**About this exercise**
Filter on the word "Pool": copy each matching line from the listing below.

**Extracted entries**

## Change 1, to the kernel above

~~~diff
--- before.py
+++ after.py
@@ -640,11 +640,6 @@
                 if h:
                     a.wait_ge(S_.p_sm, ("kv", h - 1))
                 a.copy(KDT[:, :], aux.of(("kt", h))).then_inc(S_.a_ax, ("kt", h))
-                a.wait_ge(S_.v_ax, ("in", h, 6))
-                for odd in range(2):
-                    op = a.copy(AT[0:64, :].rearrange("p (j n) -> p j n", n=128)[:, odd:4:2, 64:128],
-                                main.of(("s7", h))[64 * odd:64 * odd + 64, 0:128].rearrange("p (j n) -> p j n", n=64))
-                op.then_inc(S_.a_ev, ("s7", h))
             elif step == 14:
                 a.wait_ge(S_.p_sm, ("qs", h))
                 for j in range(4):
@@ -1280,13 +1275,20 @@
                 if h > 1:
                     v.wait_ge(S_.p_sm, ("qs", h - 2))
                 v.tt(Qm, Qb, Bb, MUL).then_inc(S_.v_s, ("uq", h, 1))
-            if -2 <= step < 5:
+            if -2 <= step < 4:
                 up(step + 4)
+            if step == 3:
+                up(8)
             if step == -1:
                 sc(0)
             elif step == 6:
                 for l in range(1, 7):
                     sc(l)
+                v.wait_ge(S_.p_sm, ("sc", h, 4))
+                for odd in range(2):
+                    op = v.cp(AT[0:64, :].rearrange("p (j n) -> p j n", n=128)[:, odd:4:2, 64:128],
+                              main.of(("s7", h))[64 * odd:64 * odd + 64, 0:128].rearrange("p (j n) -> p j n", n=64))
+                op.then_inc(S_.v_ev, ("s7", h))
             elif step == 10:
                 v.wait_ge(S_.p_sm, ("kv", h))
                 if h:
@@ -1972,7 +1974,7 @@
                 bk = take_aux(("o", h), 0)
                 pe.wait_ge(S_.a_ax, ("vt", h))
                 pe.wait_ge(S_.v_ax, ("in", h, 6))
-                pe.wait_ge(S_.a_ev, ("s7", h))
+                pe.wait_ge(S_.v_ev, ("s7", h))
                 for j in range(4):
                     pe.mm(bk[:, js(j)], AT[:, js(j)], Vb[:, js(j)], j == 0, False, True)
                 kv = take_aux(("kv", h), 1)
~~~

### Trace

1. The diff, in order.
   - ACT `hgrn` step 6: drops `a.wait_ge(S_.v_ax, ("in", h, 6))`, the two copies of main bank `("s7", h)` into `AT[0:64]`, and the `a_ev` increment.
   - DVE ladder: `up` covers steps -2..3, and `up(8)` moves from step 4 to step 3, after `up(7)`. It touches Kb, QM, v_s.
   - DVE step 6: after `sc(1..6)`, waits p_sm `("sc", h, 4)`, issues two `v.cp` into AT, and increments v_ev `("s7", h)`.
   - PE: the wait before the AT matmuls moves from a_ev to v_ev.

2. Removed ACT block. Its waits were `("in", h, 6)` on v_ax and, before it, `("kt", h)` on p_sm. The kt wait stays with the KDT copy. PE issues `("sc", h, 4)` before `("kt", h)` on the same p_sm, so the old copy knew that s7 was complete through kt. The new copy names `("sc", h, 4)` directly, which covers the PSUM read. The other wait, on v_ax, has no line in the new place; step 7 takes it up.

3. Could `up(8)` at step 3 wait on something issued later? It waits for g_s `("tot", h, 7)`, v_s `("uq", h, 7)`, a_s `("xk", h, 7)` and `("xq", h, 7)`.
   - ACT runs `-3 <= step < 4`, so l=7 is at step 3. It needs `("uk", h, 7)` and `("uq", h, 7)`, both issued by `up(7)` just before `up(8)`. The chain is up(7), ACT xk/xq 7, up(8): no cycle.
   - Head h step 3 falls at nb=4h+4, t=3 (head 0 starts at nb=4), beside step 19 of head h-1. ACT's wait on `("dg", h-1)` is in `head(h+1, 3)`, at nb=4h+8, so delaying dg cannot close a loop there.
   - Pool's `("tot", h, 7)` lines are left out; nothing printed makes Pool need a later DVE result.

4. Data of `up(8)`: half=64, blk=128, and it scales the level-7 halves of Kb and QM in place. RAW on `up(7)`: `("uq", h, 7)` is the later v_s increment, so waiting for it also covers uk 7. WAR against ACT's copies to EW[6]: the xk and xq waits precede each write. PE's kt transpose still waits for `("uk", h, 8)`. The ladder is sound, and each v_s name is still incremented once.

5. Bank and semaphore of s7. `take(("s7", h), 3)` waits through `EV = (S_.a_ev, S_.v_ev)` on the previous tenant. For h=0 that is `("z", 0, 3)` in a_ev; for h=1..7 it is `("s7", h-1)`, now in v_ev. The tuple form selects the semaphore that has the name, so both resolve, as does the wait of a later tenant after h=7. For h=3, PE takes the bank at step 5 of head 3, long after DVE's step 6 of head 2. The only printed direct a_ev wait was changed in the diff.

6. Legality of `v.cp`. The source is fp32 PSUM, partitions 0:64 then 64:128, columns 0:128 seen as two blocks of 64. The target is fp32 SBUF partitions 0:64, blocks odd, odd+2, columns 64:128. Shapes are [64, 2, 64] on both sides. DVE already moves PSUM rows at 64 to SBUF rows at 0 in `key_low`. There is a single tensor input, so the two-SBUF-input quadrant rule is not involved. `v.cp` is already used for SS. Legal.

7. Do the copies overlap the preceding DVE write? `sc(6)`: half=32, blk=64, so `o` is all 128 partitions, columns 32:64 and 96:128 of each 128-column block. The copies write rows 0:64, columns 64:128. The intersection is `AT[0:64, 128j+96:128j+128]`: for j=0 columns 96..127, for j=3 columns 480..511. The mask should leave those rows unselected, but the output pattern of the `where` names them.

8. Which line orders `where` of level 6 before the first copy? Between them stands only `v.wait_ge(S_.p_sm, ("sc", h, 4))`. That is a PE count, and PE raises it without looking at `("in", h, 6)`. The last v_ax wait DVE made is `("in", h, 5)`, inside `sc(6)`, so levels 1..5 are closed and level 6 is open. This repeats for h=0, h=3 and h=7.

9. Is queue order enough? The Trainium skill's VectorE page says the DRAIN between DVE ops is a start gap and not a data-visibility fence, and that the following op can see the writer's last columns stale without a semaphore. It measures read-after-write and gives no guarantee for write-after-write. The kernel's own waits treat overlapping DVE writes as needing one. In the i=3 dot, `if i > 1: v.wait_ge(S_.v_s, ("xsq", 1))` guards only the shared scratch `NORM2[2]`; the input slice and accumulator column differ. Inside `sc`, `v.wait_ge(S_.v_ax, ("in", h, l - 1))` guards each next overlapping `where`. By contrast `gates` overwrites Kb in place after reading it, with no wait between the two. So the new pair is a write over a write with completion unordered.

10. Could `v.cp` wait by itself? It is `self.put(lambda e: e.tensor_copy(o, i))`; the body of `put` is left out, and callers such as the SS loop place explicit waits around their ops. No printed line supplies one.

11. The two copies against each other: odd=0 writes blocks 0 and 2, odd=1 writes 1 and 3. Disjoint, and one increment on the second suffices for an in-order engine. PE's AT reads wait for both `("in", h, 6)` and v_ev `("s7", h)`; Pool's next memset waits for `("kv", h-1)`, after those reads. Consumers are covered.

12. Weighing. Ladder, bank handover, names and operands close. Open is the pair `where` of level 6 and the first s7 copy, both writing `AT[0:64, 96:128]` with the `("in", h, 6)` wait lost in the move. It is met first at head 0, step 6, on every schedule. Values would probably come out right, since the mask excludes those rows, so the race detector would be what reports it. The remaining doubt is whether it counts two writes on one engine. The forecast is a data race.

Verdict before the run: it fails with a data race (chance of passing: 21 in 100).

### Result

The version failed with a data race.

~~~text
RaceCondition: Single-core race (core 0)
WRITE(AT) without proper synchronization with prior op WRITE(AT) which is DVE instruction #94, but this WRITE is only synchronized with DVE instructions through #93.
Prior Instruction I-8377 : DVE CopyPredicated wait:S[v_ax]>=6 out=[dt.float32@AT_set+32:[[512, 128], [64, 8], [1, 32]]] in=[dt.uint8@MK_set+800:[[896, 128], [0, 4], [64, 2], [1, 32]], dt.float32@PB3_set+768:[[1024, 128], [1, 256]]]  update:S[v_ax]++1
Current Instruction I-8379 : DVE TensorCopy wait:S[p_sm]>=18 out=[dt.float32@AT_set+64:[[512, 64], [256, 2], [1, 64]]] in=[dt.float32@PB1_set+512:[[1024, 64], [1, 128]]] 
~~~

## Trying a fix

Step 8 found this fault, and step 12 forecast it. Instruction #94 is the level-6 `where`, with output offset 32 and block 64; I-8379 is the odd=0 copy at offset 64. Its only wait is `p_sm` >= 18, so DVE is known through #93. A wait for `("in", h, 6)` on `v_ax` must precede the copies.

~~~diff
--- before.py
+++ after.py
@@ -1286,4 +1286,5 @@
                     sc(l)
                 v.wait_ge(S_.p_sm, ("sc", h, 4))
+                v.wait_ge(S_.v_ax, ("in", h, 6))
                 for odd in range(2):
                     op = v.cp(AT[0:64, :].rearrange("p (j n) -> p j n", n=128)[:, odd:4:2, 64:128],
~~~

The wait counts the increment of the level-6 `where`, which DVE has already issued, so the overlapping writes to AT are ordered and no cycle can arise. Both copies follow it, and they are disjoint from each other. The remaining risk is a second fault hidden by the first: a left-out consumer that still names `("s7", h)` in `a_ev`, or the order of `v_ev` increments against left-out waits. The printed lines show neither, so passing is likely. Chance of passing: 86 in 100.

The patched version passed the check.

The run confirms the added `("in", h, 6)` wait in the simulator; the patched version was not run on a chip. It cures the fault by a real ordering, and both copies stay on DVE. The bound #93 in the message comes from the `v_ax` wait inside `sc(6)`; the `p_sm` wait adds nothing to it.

**Answer to this exercise**
   - Pool's `("tot", h, 7)` lines are left out; nothing printed makes Pool need a later DVE result.
11. The two copies against each other: odd=0 writes blocks 0 and 2, odd=1 writes 1 and 3. Disjoint, and one increment on the second suffices for an in-order engine. PE's AT reads wait for both `("in", h, 6)` and v_ev `("s7", h)`; Pool's next memset waits for `("kv", h-1)`, after those reads. Consumers are covered.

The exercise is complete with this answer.